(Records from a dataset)
*****

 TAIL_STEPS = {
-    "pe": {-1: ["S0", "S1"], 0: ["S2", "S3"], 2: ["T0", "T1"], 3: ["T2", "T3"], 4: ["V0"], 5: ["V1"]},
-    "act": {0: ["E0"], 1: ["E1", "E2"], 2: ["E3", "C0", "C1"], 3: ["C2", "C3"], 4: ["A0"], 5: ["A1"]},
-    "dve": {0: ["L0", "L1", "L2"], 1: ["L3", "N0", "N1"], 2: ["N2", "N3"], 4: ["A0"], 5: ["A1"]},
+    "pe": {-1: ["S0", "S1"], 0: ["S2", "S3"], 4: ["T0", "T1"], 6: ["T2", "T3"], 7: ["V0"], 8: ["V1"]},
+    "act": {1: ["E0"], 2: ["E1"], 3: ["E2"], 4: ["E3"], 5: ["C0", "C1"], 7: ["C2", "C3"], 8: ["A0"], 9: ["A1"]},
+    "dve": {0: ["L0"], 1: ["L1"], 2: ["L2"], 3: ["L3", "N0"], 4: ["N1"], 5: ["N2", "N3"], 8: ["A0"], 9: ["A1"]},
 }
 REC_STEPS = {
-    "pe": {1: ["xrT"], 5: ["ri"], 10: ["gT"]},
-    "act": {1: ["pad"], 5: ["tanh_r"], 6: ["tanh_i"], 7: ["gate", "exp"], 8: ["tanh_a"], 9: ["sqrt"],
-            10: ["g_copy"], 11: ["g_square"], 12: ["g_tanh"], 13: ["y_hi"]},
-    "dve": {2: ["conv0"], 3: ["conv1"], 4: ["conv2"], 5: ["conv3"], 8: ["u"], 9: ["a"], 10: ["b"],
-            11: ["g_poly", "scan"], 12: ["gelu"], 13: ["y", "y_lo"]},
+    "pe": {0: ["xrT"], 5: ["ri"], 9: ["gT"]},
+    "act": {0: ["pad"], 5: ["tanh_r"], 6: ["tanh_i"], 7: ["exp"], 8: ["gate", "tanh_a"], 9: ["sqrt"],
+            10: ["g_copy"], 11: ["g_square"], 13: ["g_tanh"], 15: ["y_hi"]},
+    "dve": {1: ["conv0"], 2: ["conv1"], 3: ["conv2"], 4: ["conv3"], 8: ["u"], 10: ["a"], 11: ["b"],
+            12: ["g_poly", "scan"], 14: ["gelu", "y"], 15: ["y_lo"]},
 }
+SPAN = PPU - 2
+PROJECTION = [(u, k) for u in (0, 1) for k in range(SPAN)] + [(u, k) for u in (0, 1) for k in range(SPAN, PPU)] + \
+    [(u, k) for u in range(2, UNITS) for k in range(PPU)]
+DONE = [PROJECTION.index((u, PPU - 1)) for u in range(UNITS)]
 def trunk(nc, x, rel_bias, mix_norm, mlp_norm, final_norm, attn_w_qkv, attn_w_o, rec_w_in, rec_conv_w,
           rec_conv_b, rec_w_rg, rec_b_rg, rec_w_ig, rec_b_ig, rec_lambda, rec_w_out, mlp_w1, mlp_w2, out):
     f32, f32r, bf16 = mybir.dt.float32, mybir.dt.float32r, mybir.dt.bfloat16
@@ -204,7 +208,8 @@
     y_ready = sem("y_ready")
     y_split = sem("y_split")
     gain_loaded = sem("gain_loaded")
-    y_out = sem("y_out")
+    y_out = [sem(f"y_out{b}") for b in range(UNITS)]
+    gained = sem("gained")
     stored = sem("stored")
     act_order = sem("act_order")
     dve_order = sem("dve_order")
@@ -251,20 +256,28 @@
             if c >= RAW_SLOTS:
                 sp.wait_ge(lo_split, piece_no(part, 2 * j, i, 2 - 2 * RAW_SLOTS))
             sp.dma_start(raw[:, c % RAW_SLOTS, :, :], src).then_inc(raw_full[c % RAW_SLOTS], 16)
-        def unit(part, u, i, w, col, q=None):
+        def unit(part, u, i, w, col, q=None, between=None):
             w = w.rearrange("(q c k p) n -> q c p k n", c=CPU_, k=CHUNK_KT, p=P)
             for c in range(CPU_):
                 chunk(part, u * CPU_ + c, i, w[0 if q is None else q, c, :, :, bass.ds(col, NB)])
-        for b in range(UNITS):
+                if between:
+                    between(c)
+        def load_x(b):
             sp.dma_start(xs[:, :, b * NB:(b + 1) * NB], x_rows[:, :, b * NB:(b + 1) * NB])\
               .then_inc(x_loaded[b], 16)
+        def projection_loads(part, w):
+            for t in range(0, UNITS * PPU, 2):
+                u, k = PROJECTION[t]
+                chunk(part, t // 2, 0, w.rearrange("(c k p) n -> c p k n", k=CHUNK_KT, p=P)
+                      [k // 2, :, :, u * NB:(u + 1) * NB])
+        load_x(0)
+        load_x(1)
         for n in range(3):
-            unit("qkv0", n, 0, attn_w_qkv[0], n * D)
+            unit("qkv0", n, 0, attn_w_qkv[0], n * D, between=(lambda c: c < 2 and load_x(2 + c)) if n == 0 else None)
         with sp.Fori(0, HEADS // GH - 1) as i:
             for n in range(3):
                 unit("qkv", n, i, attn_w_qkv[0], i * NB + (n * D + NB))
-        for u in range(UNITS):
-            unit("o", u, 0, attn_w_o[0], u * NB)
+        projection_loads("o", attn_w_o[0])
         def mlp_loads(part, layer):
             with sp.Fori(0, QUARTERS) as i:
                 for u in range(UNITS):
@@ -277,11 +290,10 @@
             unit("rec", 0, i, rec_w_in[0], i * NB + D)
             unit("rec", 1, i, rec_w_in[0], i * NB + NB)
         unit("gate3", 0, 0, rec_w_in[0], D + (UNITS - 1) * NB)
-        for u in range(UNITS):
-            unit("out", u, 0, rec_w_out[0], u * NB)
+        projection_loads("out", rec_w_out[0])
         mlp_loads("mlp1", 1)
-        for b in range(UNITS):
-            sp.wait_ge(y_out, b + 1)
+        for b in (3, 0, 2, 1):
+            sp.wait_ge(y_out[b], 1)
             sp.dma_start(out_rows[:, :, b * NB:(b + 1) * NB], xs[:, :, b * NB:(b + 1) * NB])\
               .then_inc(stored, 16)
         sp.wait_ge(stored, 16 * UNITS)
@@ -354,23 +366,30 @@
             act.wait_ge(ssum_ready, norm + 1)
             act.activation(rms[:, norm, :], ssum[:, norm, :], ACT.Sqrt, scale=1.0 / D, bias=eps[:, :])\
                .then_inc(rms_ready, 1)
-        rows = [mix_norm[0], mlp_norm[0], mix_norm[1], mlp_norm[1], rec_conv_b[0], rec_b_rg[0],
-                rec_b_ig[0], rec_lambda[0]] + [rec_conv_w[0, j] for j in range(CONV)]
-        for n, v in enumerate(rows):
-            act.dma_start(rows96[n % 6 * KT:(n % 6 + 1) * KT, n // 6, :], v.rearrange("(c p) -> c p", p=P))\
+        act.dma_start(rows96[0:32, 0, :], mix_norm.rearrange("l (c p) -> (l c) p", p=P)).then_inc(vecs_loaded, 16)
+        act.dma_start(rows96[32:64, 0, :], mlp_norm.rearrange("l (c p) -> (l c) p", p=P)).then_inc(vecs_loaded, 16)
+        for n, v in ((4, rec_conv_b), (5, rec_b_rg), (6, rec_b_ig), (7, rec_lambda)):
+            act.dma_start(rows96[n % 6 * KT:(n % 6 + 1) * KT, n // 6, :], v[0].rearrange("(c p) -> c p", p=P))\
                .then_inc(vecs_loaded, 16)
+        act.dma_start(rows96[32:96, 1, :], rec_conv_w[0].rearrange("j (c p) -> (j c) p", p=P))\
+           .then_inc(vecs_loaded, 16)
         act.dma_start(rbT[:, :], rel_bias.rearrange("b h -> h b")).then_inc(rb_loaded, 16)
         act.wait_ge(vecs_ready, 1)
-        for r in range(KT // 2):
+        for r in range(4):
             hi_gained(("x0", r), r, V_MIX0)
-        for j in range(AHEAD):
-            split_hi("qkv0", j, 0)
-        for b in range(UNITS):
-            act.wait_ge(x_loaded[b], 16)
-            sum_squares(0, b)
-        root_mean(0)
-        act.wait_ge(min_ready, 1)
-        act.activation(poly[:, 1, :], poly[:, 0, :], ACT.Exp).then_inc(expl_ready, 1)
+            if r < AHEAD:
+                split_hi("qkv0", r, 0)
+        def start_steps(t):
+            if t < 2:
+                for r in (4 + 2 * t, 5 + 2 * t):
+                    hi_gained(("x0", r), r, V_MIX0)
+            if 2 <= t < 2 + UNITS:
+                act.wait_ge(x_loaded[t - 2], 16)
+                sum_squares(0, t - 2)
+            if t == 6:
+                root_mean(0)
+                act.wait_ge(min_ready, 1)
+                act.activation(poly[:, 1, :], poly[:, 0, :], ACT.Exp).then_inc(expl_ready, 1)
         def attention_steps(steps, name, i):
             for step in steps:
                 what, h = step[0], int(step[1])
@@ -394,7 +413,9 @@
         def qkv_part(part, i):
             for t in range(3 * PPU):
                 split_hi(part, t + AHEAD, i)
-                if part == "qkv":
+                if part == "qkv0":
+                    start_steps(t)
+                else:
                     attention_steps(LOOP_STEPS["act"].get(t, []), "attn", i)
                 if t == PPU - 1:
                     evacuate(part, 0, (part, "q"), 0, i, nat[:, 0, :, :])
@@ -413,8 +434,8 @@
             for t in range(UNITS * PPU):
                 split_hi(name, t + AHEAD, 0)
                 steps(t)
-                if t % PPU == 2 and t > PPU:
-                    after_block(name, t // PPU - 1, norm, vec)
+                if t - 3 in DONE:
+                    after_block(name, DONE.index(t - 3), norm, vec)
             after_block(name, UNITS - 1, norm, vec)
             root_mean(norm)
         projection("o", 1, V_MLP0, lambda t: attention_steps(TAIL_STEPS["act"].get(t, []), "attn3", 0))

*****

TASK DESCRIPTION =
Which lines of the entries above contain the string "stored"? Copy each one.

ANSWER TO THE EXERCISE =
     stored = sem("stored")
               .then_inc(stored, 16)
         sp.wait_ge(stored, 16 * UNITS)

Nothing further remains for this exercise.